(Saved entries)
# # # #

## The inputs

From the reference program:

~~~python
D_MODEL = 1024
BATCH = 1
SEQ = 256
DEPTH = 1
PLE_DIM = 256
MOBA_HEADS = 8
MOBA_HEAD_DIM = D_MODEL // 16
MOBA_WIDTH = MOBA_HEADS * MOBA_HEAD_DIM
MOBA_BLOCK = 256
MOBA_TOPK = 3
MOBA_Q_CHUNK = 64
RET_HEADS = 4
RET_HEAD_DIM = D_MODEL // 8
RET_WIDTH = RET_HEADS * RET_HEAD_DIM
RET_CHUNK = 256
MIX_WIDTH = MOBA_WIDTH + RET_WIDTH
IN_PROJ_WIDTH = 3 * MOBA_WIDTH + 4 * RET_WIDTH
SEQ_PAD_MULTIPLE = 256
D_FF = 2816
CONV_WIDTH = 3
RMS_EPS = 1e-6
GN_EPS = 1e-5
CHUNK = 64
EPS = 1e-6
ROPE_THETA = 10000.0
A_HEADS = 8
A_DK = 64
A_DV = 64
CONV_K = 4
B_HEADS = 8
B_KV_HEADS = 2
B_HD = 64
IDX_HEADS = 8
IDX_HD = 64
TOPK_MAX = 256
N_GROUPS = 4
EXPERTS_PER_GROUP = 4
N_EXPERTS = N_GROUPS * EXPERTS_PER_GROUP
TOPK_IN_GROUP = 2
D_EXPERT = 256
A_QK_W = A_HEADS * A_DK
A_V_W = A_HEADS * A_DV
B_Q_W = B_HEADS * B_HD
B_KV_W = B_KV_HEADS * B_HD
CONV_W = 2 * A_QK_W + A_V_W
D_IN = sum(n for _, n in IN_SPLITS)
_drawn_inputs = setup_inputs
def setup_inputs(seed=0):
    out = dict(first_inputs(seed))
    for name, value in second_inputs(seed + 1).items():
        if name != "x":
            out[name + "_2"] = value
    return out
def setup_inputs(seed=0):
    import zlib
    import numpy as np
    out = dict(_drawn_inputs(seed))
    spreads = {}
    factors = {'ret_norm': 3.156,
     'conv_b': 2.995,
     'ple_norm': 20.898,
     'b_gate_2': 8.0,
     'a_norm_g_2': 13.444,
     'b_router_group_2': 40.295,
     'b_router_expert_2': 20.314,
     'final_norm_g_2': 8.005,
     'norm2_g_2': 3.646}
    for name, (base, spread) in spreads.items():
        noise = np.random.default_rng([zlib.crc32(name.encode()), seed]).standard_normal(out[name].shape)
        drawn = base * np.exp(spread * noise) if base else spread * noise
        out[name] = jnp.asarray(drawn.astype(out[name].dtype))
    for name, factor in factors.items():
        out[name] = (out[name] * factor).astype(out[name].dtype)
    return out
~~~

# # # #

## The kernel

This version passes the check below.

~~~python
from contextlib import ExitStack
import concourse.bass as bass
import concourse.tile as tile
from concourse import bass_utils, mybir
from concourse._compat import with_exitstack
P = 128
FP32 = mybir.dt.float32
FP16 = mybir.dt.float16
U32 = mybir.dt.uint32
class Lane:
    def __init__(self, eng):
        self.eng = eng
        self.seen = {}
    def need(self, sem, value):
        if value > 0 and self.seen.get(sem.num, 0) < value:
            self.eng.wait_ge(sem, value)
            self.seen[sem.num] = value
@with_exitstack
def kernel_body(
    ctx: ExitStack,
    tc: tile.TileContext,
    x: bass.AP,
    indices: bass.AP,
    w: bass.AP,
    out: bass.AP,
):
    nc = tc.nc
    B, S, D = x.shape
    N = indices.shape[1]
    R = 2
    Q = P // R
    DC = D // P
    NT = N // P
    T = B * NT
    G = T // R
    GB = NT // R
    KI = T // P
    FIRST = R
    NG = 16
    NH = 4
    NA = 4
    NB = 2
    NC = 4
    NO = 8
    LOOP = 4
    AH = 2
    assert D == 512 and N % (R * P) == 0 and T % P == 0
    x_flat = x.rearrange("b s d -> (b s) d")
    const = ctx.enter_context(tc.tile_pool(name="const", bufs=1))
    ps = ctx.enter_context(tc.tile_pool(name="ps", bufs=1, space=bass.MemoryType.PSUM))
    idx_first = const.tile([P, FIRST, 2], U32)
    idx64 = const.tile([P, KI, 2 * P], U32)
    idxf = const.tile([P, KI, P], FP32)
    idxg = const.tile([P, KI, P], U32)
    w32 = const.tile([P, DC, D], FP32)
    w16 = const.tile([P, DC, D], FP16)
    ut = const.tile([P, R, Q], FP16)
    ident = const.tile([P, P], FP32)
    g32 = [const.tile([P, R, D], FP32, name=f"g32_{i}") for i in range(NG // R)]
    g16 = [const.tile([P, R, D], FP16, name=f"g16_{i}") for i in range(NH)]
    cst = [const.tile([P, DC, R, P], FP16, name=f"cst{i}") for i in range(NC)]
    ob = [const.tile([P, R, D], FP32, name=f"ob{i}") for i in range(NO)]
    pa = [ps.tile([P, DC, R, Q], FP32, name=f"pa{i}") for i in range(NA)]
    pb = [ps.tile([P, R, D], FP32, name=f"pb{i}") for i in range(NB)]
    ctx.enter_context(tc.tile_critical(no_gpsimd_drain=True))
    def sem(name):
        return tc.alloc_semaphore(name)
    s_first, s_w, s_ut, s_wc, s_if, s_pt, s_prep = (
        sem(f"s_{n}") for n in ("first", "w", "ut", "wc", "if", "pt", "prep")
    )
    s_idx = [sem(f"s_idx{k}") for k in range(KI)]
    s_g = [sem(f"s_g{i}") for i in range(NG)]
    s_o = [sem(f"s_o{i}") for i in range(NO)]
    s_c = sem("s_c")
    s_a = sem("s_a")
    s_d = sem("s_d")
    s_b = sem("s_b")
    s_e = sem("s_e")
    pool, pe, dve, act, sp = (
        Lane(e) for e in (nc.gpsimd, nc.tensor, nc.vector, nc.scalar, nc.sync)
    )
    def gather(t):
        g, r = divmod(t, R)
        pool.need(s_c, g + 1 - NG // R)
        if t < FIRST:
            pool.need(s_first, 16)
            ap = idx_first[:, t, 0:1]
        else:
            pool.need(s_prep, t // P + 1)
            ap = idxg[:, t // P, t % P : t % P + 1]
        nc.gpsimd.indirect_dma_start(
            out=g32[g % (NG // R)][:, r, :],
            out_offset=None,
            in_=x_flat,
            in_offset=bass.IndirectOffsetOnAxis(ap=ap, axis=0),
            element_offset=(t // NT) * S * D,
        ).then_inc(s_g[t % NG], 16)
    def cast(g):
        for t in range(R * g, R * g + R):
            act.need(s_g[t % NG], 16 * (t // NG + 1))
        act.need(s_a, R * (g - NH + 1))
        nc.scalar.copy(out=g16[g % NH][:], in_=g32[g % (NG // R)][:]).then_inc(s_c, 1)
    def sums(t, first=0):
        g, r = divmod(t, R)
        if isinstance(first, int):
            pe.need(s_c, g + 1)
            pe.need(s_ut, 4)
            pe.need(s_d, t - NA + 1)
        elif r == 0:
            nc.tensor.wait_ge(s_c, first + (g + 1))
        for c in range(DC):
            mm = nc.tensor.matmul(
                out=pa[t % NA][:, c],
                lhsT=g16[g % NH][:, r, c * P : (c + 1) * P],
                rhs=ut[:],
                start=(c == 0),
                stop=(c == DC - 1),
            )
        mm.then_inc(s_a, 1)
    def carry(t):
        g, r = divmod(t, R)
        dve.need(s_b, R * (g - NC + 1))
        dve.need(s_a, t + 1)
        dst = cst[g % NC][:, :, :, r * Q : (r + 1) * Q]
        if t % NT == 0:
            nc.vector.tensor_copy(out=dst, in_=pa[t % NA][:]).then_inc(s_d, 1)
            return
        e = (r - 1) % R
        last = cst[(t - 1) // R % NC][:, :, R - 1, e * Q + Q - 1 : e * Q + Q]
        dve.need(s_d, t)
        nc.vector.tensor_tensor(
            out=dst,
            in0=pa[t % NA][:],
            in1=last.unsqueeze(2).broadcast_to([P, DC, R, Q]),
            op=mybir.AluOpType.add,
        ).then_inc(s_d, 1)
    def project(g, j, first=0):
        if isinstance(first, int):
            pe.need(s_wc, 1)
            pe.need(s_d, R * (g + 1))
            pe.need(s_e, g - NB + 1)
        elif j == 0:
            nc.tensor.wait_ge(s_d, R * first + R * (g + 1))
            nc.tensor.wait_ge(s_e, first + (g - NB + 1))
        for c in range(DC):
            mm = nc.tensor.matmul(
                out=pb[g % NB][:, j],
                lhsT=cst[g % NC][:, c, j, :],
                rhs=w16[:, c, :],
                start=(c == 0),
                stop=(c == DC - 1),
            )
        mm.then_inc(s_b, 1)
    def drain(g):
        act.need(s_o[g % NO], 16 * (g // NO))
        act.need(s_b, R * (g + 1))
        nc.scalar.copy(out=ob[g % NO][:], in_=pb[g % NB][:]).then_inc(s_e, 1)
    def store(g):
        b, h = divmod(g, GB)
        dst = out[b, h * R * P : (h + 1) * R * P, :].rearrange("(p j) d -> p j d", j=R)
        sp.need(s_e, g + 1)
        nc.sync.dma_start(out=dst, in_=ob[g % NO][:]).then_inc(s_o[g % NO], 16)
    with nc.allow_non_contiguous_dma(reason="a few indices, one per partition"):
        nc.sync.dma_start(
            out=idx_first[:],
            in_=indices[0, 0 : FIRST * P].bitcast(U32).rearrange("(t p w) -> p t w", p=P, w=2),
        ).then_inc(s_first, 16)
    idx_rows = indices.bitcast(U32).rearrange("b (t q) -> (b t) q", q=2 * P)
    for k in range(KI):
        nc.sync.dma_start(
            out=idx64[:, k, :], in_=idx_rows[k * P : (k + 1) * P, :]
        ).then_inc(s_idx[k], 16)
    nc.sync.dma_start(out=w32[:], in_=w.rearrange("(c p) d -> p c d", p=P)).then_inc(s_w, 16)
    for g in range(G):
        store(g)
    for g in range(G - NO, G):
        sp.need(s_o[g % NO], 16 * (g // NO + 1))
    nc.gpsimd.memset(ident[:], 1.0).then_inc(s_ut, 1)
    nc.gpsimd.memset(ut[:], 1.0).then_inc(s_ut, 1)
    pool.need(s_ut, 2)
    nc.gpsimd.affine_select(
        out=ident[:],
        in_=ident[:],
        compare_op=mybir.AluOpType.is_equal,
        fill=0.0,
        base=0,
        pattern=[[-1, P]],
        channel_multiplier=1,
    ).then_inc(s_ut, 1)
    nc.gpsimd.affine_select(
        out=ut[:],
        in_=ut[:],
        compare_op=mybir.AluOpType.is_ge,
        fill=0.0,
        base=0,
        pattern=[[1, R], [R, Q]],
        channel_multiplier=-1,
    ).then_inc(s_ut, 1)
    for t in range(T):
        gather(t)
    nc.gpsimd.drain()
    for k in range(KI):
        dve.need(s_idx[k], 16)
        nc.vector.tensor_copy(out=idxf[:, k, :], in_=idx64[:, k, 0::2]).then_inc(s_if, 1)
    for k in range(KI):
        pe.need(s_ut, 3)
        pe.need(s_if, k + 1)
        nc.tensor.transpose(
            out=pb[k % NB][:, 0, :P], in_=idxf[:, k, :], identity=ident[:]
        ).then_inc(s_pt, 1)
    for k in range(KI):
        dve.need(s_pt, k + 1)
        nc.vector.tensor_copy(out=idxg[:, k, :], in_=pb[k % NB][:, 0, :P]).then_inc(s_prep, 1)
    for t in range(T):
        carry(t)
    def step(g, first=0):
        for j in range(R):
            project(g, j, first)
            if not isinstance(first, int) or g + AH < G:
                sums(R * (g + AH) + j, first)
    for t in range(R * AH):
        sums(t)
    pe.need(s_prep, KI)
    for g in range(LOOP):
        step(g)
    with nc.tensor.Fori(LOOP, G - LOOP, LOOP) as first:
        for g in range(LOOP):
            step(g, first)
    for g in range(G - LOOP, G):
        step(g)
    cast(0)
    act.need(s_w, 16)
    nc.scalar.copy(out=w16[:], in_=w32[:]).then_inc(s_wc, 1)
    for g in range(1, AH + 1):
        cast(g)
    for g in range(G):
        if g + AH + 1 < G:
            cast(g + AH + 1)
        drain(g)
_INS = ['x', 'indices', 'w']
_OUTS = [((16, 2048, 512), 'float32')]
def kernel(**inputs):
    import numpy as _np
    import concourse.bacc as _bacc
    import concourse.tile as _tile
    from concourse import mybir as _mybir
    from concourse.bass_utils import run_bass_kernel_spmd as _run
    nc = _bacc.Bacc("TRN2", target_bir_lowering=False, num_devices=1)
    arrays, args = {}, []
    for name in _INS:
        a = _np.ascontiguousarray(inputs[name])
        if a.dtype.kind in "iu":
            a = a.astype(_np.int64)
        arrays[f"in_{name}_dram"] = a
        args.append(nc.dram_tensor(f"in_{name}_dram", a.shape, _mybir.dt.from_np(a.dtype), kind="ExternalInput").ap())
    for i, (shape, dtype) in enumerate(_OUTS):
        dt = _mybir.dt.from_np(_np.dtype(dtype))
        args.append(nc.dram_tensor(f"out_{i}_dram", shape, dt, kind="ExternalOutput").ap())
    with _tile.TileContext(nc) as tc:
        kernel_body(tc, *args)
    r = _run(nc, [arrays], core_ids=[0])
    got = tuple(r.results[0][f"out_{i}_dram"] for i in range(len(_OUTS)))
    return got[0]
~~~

# # # #

▶ _Requirement_
Would you copy out exactly the lines above that start at the one containing "## The inputs" and end at the one containing "RET_HEADS = 4", inclusive?

▶ _Your response_
## The inputs

From the reference program:

~~~python
D_MODEL = 1024
BATCH = 1
SEQ = 256
DEPTH = 1
PLE_DIM = 256
MOBA_HEADS = 8
MOBA_HEAD_DIM = D_MODEL // 16
MOBA_WIDTH = MOBA_HEADS * MOBA_HEAD_DIM
MOBA_BLOCK = 256
MOBA_TOPK = 3
MOBA_Q_CHUNK = 64
RET_HEADS = 4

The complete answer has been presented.